> **Supplied data**:
···
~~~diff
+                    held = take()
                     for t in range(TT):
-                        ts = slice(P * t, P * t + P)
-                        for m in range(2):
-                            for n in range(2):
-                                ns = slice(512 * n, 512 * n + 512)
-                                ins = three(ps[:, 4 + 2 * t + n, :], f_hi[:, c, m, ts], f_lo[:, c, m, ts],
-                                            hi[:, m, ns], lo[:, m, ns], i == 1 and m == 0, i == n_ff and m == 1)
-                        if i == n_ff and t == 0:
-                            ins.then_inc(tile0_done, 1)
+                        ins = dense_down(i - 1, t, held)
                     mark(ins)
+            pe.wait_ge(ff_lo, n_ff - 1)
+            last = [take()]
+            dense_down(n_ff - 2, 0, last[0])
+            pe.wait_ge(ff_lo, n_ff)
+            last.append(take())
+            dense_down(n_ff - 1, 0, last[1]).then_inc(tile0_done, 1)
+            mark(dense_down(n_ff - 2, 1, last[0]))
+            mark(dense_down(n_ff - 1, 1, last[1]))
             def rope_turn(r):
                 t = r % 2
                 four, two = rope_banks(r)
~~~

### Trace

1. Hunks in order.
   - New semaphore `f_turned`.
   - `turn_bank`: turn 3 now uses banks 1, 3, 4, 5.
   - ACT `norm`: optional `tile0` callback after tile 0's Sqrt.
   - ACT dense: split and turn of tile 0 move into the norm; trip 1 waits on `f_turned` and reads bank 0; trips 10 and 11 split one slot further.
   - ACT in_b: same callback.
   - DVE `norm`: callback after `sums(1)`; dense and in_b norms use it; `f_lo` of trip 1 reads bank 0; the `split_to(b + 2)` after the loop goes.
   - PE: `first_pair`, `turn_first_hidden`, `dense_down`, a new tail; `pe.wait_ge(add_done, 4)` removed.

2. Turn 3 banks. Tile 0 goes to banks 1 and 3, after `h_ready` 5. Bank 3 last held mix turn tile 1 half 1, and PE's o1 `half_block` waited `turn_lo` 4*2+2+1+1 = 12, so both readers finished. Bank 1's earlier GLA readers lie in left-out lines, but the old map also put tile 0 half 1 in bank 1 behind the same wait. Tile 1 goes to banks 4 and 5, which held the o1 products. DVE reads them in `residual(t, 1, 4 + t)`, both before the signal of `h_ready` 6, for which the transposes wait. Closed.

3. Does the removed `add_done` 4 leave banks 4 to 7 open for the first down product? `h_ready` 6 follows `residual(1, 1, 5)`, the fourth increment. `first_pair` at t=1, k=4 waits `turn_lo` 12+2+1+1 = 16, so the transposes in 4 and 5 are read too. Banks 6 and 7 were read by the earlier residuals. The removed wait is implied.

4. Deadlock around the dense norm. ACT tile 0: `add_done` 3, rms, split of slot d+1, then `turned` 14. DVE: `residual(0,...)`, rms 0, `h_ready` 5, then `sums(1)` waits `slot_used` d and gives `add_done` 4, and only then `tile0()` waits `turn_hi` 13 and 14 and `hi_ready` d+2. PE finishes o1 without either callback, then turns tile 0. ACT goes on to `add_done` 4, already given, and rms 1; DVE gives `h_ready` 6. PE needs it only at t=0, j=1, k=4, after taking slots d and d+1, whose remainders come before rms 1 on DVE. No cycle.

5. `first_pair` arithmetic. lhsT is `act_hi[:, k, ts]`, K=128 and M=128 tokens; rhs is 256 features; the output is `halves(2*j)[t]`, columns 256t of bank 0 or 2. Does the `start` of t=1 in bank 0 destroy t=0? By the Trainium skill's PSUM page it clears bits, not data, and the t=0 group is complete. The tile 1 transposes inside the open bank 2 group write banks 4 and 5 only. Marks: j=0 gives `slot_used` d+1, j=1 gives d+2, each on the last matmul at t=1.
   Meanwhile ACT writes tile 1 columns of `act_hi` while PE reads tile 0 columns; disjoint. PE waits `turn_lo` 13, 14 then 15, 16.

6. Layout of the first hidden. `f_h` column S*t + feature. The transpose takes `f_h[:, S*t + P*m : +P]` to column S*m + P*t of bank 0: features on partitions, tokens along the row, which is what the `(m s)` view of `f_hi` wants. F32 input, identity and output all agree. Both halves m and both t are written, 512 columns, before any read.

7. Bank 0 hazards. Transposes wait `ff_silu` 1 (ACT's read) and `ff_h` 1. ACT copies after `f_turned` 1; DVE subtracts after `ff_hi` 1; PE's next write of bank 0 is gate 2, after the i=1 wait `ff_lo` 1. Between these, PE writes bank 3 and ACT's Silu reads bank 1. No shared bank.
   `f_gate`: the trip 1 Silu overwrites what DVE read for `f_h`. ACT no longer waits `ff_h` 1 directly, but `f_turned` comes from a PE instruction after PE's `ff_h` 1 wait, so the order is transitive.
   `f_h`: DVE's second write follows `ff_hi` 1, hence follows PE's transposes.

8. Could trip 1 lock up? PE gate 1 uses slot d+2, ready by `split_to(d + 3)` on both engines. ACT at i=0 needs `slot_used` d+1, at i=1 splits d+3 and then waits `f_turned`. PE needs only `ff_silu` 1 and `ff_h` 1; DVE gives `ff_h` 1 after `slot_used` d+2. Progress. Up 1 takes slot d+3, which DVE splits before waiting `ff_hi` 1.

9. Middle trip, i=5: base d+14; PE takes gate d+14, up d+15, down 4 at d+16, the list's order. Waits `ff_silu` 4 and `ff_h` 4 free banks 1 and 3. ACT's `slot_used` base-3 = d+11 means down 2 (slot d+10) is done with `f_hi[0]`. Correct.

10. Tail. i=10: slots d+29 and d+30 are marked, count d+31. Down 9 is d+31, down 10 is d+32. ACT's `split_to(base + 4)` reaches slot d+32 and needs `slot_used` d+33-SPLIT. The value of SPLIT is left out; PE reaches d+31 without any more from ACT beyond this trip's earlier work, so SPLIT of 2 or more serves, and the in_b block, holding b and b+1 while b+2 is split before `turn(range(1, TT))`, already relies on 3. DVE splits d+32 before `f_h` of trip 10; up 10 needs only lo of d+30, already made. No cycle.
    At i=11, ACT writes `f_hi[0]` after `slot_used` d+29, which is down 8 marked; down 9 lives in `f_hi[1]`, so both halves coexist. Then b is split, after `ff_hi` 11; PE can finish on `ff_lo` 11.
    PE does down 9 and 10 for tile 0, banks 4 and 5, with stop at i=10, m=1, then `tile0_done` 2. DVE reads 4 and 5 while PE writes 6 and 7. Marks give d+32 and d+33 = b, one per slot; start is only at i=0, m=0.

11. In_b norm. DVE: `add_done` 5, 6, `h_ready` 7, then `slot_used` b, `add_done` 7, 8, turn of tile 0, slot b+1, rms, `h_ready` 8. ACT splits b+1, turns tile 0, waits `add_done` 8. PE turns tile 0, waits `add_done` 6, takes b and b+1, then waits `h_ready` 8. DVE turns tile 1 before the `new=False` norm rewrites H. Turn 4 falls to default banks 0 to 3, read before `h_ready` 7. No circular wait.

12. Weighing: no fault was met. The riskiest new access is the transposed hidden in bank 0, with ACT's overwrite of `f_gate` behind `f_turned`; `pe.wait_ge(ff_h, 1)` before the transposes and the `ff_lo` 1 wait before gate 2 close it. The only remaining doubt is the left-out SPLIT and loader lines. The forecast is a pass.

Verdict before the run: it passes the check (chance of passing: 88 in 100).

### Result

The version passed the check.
···
> **Requirement**: Print the material exactly. Include every line.

> **Output**:
~~~diff
+                    held = take()
                     for t in range(TT):
-                        ts = slice(P * t, P * t + P)
-                        for m in range(2):
-                            for n in range(2):
-                                ns = slice(512 * n, 512 * n + 512)
-                                ins = three(ps[:, 4 + 2 * t + n, :], f_hi[:, c, m, ts], f_lo[:, c, m, ts],
-                                            hi[:, m, ns], lo[:, m, ns], i == 1 and m == 0, i == n_ff and m == 1)
-                        if i == n_ff and t == 0:
-                            ins.then_inc(tile0_done, 1)
+                        ins = dense_down(i - 1, t, held)
                     mark(ins)
+            pe.wait_ge(ff_lo, n_ff - 1)
+            last = [take()]
+            dense_down(n_ff - 2, 0, last[0])
+            pe.wait_ge(ff_lo, n_ff)
+            last.append(take())
+            dense_down(n_ff - 1, 0, last[1]).then_inc(tile0_done, 1)
+            mark(dense_down(n_ff - 2, 1, last[0]))
+            mark(dense_down(n_ff - 1, 1, last[1]))
             def rope_turn(r):
                 t = r % 2
                 four, two = rope_banks(r)
~~~

### Trace

1. Hunks in order.
   - New semaphore `f_turned`.
   - `turn_bank`: turn 3 now uses banks 1, 3, 4, 5.
   - ACT `norm`: optional `tile0` callback after tile 0's Sqrt.
   - ACT dense: split and turn of tile 0 move into the norm; trip 1 waits on `f_turned` and reads bank 0; trips 10 and 11 split one slot further.
   - ACT in_b: same callback.
   - DVE `norm`: callback after `sums(1)`; dense and in_b norms use it; `f_lo` of trip 1 reads bank 0; the `split_to(b + 2)` after the loop goes.
   - PE: `first_pair`, `turn_first_hidden`, `dense_down`, a new tail; `pe.wait_ge(add_done, 4)` removed.

2. Turn 3 banks. Tile 0 goes to banks 1 and 3, after `h_ready` 5. Bank 3 last held mix turn tile 1 half 1, and PE's o1 `half_block` waited `turn_lo` 4*2+2+1+1 = 12, so both readers finished. Bank 1's earlier GLA readers lie in left-out lines, but the old map also put tile 0 half 1 in bank 1 behind the same wait. Tile 1 goes to banks 4 and 5, which held the o1 products. DVE reads them in `residual(t, 1, 4 + t)`, both before the signal of `h_ready` 6, for which the transposes wait. Closed.

3. Does the removed `add_done` 4 leave banks 4 to 7 open for the first down product? `h_ready` 6 follows `residual(1, 1, 5)`, the fourth increment. `first_pair` at t=1, k=4 waits `turn_lo` 12+2+1+1 = 16, so the transposes in 4 and 5 are read too. Banks 6 and 7 were read by the earlier residuals. The removed wait is implied.

4. Deadlock around the dense norm. ACT tile 0: `add_done` 3, rms, split of slot d+1, then `turned` 14. DVE: `residual(0,...)`, rms 0, `h_ready` 5, then `sums(1)` waits `slot_used` d and gives `add_done` 4, and only then `tile0()` waits `turn_hi` 13 and 14 and `hi_ready` d+2. PE finishes o1 without either callback, then turns tile 0. ACT goes on to `add_done` 4, already given, and rms 1; DVE gives `h_ready` 6. PE needs it only at t=0, j=1, k=4, after taking slots d and d+1, whose remainders come before rms 1 on DVE. No cycle.

5. `first_pair` arithmetic. lhsT is `act_hi[:, k, ts]`, K=128 and M=128 tokens; rhs is 256 features; the output is `halves(2*j)[t]`, columns 256t of bank 0 or 2. Does the `start` of t=1 in bank 0 destroy t=0? By the Trainium skill's PSUM page it clears bits, not data, and the t=0 group is complete. The tile 1 transposes inside the open bank 2 group write banks 4 and 5 only. Marks: j=0 gives `slot_used` d+1, j=1 gives d+2, each on the last matmul at t=1.
   Meanwhile ACT writes tile 1 columns of `act_hi` while PE reads tile 0 columns; disjoint. PE waits `turn_lo` 13, 14 then 15, 16.

6. Layout of the first hidden. `f_h` column S*t + feature. The transpose takes `f_h[:, S*t + P*m : +P]` to column S*m + P*t of bank 0: features on partitions, tokens along the row, which is what the `(m s)` view of `f_hi` wants. F32 input, identity and output all agree. Both halves m and both t are written, 512 columns, before any read.

7. Bank 0 hazards. Transposes wait `ff_silu` 1 (ACT's read) and `ff_h` 1. ACT copies after `f_turned` 1; DVE subtracts after `ff_hi` 1; PE's next write of bank 0 is gate 2, after the i=1 wait `ff_lo` 1. Between these, PE writes bank 3 and ACT's Silu reads bank 1. No shared bank.
   `f_gate`: the trip 1 Silu overwrites what DVE read for `f_h`. ACT no longer waits `ff_h` 1 directly, but `f_turned` comes from a PE instruction after PE's `ff_h` 1 wait, so the order is transitive.
   `f_h`: DVE's second write follows `ff_hi` 1, hence follows PE's transposes.

8. Could trip 1 lock up? PE gate 1 uses slot d+2, ready by `split_to(d + 3)` on both engines. ACT at i=0 needs `slot_used` d+1, at i=1 splits d+3 and then waits `f_turned`. PE needs only `ff_silu` 1 and `ff_h` 1; DVE gives `ff_h` 1 after `slot_used` d+2. Progress. Up 1 takes slot d+3, which DVE splits before waiting `ff_hi` 1.

9. Middle trip, i=5: base d+14; PE takes gate d+14, up d+15, down 4 at d+16, the list's order. Waits `ff_silu` 4 and `ff_h` 4 free banks 1 and 3. ACT's `slot_used` base-3 = d+11 means down 2 (slot d+10) is done with `f_hi[0]`. Correct.

10. Tail. i=10: slots d+29 and d+30 are marked, count d+31. Down 9 is d+31, down 10 is d+32. ACT's `split_to(base + 4)` reaches slot d+32 and needs `slot_used` d+33-SPLIT. The value of SPLIT is left out; PE reaches d+31 without any more from ACT beyond this trip's earlier work, so SPLIT of 2 or more serves, and the in_b block, holding b and b+1 while b+2 is split before `turn(range(1, TT))`, already relies on 3. DVE splits d+32 before `f_h` of trip 10; up 10 needs only lo of d+30, already made. No cycle.
    At i=11, ACT writes `f_hi[0]` after `slot_used` d+29, which is down 8 marked; down 9 lives in `f_hi[1]`, so both halves coexist. Then b is split, after `ff_hi` 11; PE can finish on `ff_lo` 11.
    PE does down 9 and 10 for tile 0, banks 4 and 5, with stop at i=10, m=1, then `tile0_done` 2. DVE reads 4 and 5 while PE writes 6 and 7. Marks give d+32 and d+33 = b, one per slot; start is only at i=0, m=0.

11. In_b norm. DVE: `add_done` 5, 6, `h_ready` 7, then `slot_used` b, `add_done` 7, 8, turn of tile 0, slot b+1, rms, `h_ready` 8. ACT splits b+1, turns tile 0, waits `add_done` 8. PE turns tile 0, waits `add_done` 6, takes b and b+1, then waits `h_ready` 8. DVE turns tile 1 before the `new=False` norm rewrites H. Turn 4 falls to default banks 0 to 3, read before `h_ready` 7. No circular wait.

12. Weighing: no fault was met. The riskiest new access is the transposed hidden in bank 0, with ACT's overwrite of `f_gate` behind `f_turned`; `pe.wait_ge(ff_h, 1)` before the transposes and the `ff_lo` 1 wait before gate 2 close it. The only remaining doubt is the left-out SPLIT and loader lines. The forecast is a pass.

Verdict before the run: it passes the check (chance of passing: 88 in 100).

### Result

The version passed the check.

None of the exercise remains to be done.